* Instructions for the task:
Beneath this line are the data; copy exactly the part of them that opens with the line containing "H. the build" and closes with the line containing "and stream 1.", and only that part.

Stored data entries:
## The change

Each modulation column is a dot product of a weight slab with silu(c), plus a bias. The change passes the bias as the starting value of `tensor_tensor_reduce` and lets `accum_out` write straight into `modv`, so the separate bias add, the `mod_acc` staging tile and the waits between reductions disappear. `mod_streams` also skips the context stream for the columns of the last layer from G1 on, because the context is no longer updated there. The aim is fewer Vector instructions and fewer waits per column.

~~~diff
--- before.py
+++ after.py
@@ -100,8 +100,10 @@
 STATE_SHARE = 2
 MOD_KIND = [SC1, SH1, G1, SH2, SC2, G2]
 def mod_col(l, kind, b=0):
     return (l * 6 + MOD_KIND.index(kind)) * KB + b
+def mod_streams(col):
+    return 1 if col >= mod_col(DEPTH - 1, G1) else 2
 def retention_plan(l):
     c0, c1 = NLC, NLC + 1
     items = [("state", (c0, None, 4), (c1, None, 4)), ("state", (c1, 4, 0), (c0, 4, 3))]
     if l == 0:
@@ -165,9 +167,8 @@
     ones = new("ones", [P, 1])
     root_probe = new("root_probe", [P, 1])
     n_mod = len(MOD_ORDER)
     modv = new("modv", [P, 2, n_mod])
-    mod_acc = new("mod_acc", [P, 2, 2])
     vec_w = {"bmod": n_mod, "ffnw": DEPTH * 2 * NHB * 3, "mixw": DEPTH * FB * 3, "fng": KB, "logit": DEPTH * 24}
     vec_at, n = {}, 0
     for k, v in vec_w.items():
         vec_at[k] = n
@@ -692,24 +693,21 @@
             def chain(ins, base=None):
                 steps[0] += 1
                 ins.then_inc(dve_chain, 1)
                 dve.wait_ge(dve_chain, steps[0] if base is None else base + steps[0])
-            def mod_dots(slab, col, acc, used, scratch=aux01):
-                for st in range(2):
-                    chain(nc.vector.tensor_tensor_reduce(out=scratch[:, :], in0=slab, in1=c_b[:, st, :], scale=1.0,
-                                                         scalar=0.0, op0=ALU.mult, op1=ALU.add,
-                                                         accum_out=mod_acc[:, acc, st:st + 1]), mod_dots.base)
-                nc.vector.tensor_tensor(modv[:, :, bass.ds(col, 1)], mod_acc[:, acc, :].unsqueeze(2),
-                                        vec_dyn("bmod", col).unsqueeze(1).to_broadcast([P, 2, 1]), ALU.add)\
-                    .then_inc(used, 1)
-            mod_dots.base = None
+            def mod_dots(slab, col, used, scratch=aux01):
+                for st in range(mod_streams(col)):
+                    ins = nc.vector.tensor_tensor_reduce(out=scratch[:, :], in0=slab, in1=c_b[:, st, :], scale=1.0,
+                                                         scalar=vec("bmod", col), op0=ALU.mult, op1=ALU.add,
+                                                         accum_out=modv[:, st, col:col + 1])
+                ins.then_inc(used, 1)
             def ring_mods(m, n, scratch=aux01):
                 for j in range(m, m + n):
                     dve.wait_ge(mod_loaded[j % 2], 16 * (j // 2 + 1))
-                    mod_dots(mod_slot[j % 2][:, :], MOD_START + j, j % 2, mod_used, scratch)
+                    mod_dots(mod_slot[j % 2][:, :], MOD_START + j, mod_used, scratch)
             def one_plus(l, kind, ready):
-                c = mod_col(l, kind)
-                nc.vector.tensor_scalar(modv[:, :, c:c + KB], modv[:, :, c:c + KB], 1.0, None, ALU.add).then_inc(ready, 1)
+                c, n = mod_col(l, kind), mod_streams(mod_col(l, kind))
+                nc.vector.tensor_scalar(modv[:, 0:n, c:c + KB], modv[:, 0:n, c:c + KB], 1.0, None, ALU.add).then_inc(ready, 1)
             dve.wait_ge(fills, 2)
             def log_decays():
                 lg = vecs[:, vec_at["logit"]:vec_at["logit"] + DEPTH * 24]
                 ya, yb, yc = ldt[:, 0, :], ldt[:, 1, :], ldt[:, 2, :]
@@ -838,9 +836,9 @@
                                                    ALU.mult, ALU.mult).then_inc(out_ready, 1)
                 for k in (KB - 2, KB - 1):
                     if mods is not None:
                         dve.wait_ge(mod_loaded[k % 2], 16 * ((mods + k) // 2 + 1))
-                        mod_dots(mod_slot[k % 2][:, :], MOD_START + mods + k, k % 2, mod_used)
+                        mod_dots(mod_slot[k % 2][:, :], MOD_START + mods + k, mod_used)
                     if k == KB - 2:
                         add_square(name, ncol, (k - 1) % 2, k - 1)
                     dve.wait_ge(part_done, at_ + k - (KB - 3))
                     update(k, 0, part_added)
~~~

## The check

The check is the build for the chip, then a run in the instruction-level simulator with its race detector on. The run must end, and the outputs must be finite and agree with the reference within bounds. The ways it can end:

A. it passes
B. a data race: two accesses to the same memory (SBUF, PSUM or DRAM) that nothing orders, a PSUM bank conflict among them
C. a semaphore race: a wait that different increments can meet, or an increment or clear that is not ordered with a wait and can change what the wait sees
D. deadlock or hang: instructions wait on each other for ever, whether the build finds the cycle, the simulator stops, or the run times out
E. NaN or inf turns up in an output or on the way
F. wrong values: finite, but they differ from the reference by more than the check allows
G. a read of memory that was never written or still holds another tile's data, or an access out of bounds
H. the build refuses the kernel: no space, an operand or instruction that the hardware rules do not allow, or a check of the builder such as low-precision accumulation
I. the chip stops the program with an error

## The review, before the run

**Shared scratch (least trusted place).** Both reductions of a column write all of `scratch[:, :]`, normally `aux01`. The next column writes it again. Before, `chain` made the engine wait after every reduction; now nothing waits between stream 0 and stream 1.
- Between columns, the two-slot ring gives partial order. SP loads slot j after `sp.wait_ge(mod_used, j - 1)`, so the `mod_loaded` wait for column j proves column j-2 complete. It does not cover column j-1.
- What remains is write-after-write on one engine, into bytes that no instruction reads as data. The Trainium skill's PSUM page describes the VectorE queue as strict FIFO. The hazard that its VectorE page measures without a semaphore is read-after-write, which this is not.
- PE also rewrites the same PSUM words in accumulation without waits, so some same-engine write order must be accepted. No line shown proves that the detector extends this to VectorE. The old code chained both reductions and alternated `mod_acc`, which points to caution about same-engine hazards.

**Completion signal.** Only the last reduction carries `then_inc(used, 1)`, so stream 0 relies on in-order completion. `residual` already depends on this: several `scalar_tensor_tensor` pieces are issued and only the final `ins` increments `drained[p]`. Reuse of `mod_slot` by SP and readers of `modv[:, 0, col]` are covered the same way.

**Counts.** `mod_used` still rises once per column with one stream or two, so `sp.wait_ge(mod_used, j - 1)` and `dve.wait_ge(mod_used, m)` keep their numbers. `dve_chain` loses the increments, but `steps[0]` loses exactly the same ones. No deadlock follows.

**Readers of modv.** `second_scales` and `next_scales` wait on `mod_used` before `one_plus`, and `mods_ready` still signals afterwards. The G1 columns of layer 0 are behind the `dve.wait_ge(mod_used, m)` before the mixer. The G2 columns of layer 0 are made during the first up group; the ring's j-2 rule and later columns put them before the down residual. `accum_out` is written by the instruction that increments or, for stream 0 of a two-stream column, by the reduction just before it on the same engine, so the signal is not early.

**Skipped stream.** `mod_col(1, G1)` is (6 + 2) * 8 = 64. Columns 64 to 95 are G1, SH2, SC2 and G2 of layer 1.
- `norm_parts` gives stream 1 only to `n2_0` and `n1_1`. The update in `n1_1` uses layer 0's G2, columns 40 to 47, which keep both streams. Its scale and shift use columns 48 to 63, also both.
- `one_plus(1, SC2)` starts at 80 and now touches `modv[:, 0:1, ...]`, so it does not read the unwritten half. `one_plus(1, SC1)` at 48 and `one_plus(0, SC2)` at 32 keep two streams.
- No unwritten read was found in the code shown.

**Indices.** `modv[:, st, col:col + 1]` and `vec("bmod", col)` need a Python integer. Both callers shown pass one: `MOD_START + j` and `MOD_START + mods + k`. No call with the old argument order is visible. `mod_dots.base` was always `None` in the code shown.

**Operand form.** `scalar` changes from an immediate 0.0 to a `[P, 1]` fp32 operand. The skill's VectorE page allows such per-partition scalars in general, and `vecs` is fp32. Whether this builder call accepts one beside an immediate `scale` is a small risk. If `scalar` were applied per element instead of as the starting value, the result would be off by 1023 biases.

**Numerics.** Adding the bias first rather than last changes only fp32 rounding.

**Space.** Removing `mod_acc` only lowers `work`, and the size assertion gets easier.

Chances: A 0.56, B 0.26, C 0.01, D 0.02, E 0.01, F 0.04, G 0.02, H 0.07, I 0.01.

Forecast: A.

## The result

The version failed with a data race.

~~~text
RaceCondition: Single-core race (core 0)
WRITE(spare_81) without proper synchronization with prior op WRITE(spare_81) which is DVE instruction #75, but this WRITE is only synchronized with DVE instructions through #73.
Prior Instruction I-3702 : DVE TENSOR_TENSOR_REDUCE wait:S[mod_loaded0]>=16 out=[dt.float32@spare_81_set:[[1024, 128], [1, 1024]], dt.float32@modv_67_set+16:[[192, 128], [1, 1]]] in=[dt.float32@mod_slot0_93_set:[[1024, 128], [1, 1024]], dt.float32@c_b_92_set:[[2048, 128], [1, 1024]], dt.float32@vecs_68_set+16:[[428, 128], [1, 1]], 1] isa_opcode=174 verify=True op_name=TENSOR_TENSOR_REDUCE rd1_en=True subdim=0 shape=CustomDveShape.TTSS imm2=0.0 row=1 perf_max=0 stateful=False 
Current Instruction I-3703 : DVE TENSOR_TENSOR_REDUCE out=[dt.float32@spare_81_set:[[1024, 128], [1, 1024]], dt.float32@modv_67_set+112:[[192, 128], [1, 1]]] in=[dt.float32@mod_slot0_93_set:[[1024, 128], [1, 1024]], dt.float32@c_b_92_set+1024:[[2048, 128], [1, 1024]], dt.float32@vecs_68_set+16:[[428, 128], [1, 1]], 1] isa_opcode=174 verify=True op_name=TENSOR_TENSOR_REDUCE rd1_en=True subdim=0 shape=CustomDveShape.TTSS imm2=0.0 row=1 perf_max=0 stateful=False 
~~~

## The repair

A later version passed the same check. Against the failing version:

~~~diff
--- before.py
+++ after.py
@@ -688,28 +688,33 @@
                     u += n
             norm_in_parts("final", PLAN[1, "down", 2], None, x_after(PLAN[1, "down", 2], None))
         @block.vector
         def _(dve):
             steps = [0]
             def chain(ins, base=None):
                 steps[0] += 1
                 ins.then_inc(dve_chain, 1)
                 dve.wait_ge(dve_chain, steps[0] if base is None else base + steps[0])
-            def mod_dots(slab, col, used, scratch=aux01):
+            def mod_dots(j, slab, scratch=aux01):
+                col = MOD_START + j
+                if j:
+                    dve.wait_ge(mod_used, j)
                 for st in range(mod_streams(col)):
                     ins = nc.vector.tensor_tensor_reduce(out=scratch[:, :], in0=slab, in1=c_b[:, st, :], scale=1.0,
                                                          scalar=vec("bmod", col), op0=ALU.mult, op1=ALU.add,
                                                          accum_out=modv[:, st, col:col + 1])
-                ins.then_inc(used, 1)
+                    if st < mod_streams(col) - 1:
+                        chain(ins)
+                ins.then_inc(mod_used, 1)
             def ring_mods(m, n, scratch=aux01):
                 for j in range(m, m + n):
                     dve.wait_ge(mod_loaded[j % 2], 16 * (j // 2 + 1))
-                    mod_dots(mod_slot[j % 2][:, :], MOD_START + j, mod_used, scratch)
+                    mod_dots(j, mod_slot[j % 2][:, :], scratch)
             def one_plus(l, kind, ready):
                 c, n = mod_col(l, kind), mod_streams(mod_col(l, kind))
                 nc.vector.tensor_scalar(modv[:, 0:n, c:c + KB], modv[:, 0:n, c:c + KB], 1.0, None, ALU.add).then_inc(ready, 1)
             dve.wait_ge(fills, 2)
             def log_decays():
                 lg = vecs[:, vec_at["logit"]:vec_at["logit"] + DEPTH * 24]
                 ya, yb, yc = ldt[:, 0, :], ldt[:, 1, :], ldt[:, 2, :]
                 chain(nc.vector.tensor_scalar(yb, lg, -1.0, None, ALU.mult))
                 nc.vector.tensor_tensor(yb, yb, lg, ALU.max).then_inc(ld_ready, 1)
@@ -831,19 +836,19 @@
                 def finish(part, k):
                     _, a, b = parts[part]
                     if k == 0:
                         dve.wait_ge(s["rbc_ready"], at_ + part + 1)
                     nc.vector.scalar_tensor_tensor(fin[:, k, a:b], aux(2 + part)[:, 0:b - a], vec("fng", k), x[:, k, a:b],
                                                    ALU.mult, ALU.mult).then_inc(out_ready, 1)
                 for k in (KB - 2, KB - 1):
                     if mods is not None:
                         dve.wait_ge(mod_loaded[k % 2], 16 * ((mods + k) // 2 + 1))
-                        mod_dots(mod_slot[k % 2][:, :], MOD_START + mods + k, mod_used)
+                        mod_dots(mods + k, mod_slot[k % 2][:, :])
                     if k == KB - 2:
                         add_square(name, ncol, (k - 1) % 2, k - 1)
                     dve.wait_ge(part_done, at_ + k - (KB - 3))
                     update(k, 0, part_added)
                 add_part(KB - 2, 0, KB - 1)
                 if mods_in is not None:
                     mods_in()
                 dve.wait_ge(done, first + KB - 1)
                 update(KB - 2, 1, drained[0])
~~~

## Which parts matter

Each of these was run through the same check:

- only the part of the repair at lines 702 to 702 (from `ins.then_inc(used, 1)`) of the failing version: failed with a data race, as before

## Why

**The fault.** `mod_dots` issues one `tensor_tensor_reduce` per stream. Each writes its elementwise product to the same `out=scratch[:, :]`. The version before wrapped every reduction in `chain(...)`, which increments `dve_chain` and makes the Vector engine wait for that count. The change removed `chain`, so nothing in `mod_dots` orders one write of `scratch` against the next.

* Task answer:
H. the build refuses the kernel: no space, an operand or instruction that the hardware rules do not allow, or a check of the builder such as low-precision accumulation
I. the chip stops the program with an error

## The review, before the run

**Shared scratch (least trusted place).** Both reductions of a column write all of `scratch[:, :]`, normally `aux01`. The next column writes it again. Before, `chain` made the engine wait after every reduction; now nothing waits between stream 0 and stream 1.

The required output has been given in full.